Segment Start: Task inputs
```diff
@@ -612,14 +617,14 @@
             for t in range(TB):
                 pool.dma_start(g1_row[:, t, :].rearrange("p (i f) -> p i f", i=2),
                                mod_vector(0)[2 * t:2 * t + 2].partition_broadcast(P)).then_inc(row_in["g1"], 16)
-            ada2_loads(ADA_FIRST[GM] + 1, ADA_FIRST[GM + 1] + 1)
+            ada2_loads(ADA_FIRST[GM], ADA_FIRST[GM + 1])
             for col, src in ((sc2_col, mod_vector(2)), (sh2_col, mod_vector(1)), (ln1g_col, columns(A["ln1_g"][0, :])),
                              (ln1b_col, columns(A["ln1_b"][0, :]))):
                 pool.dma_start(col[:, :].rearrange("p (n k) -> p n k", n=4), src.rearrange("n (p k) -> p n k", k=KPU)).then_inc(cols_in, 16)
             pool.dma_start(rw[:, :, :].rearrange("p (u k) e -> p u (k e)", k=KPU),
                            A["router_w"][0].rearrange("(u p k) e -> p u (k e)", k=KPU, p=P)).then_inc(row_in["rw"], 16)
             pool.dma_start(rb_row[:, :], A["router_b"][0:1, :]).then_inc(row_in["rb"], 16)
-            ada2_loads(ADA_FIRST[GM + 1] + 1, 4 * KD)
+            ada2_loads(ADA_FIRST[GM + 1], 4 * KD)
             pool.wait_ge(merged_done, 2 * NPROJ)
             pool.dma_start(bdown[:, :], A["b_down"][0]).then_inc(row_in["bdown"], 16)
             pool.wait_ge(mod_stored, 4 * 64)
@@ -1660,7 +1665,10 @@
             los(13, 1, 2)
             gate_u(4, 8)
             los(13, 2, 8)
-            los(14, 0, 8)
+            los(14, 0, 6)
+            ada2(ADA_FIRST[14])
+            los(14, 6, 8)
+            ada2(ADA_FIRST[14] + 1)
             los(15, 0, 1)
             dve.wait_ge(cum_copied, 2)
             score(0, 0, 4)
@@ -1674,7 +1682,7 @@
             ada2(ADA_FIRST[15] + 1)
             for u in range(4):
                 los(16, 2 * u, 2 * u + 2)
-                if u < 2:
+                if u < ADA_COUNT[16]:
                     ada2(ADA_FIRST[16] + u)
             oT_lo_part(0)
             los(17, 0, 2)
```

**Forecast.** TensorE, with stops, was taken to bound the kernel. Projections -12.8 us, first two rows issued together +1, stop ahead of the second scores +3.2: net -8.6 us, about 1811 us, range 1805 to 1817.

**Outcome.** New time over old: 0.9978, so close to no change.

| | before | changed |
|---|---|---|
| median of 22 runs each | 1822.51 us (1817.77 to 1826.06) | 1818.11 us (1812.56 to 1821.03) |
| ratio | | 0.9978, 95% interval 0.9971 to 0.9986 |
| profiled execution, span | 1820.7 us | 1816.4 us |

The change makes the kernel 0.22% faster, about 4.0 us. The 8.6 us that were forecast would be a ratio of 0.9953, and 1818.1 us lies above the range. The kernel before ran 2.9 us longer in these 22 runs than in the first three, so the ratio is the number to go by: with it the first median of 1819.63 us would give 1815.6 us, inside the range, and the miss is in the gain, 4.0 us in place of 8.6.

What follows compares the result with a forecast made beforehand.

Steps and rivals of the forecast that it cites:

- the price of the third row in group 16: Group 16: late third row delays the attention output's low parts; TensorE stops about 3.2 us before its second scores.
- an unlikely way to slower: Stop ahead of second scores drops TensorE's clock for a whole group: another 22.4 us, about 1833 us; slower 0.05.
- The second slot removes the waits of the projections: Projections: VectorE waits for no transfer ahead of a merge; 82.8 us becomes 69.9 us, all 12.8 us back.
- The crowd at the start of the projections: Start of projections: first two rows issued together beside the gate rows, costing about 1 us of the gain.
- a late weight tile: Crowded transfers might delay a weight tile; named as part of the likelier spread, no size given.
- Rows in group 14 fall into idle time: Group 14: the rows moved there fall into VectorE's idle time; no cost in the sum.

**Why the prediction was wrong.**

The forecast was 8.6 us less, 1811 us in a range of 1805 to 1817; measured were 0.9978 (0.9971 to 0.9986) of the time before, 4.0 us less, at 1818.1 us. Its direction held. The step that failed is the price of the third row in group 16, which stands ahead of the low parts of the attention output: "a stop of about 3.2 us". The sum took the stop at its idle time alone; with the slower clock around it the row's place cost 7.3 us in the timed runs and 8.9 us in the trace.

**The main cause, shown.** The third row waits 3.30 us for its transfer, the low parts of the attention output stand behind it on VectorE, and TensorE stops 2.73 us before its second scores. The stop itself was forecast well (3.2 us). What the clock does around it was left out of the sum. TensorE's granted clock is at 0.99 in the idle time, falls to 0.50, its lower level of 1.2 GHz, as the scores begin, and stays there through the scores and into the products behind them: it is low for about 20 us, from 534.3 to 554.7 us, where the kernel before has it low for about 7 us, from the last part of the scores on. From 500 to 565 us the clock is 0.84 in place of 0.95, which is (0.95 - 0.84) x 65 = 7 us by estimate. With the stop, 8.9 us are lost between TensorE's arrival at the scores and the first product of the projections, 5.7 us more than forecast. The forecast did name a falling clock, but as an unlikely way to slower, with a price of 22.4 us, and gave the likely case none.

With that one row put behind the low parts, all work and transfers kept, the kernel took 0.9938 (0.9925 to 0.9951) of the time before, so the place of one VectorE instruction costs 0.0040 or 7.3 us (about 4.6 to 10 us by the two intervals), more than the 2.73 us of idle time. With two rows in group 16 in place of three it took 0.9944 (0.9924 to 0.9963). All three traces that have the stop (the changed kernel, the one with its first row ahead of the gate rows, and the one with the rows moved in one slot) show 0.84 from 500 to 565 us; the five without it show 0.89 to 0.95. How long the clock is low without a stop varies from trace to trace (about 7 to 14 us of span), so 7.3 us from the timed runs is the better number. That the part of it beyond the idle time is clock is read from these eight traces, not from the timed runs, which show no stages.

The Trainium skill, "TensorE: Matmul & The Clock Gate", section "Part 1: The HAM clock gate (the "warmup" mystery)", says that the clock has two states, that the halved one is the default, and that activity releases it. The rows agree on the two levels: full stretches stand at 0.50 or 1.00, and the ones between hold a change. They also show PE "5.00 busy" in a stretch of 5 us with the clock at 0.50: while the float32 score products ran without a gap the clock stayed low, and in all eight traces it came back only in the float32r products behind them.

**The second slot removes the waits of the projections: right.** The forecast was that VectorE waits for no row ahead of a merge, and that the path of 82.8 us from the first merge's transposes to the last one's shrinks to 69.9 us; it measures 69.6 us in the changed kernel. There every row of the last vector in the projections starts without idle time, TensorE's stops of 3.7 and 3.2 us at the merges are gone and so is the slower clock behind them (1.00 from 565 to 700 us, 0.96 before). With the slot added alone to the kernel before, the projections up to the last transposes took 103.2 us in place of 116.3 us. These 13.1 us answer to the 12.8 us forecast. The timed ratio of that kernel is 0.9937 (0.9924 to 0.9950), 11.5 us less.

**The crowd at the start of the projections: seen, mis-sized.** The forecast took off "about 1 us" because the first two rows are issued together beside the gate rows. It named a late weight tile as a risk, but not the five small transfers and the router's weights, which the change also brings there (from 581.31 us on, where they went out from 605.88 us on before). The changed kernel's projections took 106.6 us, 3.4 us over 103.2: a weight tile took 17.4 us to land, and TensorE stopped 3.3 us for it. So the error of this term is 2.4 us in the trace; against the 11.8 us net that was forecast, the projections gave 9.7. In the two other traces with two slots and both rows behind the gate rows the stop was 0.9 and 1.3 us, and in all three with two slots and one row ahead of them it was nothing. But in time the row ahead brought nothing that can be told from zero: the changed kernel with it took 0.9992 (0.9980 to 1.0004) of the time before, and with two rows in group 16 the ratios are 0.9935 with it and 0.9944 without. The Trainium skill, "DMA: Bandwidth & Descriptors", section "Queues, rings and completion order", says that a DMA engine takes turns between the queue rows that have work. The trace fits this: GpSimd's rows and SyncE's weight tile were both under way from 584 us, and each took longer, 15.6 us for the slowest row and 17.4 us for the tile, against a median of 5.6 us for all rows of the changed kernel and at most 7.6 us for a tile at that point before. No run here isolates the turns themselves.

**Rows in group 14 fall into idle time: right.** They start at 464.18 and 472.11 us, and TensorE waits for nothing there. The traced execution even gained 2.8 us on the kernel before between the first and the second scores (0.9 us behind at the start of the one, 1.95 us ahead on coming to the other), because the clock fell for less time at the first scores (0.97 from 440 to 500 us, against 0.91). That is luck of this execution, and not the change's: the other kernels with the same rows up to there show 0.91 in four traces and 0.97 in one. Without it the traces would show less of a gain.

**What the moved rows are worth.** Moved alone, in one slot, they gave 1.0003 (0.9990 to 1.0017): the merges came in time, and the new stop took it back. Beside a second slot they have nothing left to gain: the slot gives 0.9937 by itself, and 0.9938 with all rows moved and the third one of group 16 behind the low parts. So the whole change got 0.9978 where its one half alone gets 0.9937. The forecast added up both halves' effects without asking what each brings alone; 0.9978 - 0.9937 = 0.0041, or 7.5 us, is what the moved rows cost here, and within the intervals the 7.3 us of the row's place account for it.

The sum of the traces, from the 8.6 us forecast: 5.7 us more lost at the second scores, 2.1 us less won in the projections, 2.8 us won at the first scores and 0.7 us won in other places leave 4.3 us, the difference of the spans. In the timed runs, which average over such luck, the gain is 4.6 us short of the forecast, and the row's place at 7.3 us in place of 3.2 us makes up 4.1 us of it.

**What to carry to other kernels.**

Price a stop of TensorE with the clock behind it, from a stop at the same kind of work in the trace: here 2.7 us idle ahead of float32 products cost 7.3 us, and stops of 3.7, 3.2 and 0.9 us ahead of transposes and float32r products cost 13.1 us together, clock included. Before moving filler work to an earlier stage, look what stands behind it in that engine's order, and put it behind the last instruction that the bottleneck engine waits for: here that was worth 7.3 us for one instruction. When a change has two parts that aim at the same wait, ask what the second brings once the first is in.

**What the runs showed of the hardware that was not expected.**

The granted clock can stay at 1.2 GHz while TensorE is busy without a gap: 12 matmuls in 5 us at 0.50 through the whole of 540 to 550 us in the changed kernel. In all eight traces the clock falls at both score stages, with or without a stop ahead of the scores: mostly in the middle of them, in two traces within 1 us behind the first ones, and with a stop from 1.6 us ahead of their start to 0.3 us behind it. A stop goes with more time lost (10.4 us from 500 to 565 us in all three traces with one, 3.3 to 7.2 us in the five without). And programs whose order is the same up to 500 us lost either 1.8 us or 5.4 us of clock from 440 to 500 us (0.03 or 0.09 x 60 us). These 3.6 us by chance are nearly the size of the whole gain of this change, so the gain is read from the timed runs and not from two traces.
Segment End: Task inputs
Problem to solve | Look through the material above and print exactly the lines from the one containing "to no change." to the one containing "- an unlikely", both included, and nothing more.

Answer |
**Outcome.** New time over old: 0.9978, so close to no change.

| | before | changed |
|---|---|---|
| median of 22 runs each | 1822.51 us (1817.77 to 1826.06) | 1818.11 us (1812.56 to 1821.03) |
| ratio | | 0.9978, 95% interval 0.9971 to 0.9986 |
| profiled execution, span | 1820.7 us | 1816.4 us |

The change makes the kernel 0.22% faster, about 4.0 us. The 8.6 us that were forecast would be a ratio of 0.9953, and 1818.1 us lies above the range. The kernel before ran 2.9 us longer in these 22 runs than in the first three, so the ratio is the number to go by: with it the first median of 1819.63 us would give 1815.6 us, inside the range, and the miss is in the gain, 4.0 us in place of 8.6.

What follows compares the result with a forecast made beforehand.

Steps and rivals of the forecast that it cites:

- the price of the third row in group 16: Group 16: late third row delays the attention output's low parts; TensorE stops about 3.2 us before its second scores.
- an unlikely way to slower: Stop ahead of second scores drops TensorE's clock for a whole group: another 22.4 us, about 1833 us; slower 0.05.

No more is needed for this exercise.